Records drawn from a dataset
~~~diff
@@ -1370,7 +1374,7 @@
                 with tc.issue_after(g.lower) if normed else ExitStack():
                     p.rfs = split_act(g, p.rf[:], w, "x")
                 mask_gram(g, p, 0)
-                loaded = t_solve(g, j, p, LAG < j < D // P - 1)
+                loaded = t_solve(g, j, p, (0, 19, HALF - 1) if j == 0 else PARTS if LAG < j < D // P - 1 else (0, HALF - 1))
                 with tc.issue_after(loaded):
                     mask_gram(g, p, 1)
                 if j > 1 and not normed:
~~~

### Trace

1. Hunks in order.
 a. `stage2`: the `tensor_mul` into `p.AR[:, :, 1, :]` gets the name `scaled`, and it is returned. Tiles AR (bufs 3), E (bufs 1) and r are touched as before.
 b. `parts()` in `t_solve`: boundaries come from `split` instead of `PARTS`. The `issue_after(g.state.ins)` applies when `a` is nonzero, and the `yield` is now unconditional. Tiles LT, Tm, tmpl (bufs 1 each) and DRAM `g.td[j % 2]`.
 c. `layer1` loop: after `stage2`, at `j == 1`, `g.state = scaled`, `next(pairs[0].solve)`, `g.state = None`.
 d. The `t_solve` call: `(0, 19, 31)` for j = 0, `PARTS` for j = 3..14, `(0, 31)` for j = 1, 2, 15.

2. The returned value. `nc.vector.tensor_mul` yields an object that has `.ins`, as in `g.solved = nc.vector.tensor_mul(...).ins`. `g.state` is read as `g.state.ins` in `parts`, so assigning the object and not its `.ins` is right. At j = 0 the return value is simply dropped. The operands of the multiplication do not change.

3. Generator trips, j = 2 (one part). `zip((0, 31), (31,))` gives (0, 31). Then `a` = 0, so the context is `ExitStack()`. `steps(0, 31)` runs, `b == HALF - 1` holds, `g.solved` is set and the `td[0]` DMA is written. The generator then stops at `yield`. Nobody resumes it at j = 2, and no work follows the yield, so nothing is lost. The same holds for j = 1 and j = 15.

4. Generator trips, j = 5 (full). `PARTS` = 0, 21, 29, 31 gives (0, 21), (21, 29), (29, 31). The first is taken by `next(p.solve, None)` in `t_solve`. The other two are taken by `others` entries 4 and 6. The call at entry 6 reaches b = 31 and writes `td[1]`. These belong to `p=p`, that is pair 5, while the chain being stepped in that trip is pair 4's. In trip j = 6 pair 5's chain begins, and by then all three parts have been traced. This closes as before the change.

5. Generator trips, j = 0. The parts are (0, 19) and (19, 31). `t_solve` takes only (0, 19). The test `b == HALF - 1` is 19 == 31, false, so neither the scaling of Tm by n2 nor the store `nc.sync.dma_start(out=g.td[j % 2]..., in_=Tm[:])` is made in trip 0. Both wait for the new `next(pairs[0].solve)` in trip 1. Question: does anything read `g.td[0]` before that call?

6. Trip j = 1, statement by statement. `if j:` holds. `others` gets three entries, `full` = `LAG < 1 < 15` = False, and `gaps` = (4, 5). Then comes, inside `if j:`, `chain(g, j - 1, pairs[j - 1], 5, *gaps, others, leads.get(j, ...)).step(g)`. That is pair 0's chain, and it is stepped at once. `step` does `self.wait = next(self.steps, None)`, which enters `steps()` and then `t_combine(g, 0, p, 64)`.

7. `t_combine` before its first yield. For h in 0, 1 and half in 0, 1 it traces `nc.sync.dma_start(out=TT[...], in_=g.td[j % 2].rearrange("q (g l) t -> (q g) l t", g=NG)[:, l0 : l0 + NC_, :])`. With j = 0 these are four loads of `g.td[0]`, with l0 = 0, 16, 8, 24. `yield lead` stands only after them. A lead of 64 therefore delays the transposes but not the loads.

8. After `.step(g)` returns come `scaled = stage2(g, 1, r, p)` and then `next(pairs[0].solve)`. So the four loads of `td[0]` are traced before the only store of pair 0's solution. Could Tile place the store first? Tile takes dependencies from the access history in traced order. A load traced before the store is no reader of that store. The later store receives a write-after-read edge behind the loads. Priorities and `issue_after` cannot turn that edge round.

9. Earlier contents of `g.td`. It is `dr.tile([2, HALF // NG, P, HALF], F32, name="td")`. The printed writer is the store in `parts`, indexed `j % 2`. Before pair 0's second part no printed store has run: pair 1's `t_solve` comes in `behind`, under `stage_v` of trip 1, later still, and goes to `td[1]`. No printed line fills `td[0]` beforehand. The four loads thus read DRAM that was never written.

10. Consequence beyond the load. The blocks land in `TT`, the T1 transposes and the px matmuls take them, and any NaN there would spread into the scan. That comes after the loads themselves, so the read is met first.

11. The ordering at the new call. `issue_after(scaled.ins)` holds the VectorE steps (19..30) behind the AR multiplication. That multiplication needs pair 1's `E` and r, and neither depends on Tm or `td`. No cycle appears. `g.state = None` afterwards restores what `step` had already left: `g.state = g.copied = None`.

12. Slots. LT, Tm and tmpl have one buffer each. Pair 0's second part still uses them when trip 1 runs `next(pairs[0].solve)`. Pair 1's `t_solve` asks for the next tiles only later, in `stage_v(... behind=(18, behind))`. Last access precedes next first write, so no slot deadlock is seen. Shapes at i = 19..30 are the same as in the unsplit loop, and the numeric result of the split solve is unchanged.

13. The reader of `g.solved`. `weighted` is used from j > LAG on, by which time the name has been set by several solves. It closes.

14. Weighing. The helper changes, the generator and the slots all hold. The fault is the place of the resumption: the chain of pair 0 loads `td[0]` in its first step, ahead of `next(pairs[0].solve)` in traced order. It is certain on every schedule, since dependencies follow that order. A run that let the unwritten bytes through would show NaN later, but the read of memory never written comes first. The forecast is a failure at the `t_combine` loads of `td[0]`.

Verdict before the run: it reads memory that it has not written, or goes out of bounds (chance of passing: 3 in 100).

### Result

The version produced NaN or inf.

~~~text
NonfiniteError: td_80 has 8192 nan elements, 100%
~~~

## THE PROBLEM
Produce only the lines from the line containing "j = 1, 2, 15." through the line containing "5. Generator trips, j", inclusive of both, exactly as they stand in the entries above.

## EXERCISE RESULT
 d. The `t_solve` call: `(0, 19, 31)` for j = 0, `PARTS` for j = 3..14, `(0, 31)` for j = 1, 2, 15.

2. The returned value. `nc.vector.tensor_mul` yields an object that has `.ins`, as in `g.solved = nc.vector.tensor_mul(...).ins`. `g.state` is read as `g.state.ins` in `parts`, so assigning the object and not its `.ins` is right. At j = 0 the return value is simply dropped. The operands of the multiplication do not change.

3. Generator trips, j = 2 (one part). `zip((0, 31), (31,))` gives (0, 31). Then `a` = 0, so the context is `ExitStack()`. `steps(0, 31)` runs, `b == HALF - 1` holds, `g.solved` is set and the `td[0]` DMA is written. The generator then stops at `yield`. Nobody resumes it at j = 2, and no work follows the yield, so nothing is lost. The same holds for j = 1 and j = 15.

4. Generator trips, j = 5 (full). `PARTS` = 0, 21, 29, 31 gives (0, 21), (21, 29), (29, 31). The first is taken by `next(p.solve, None)` in `t_solve`. The other two are taken by `others` entries 4 and 6. The call at entry 6 reaches b = 31 and writes `td[1]`. These belong to `p=p`, that is pair 5, while the chain being stepped in that trip is pair 4's. In trip j = 6 pair 5's chain begins, and by then all three parts have been traced. This closes as before the change.

5. Generator trips, j = 0. The parts are (0, 19) and (19, 31). `t_solve` takes only (0, 19). The test `b == HALF - 1` is 19 == 31, false, so neither the scaling of Tm by n2 nor the store `nc.sync.dma_start(out=g.td[j % 2]..., in_=Tm[:])` is made in trip 0. Both wait for the new `next(pairs[0].solve)` in trip 1. Question: does anything read `g.td[0]` before that call?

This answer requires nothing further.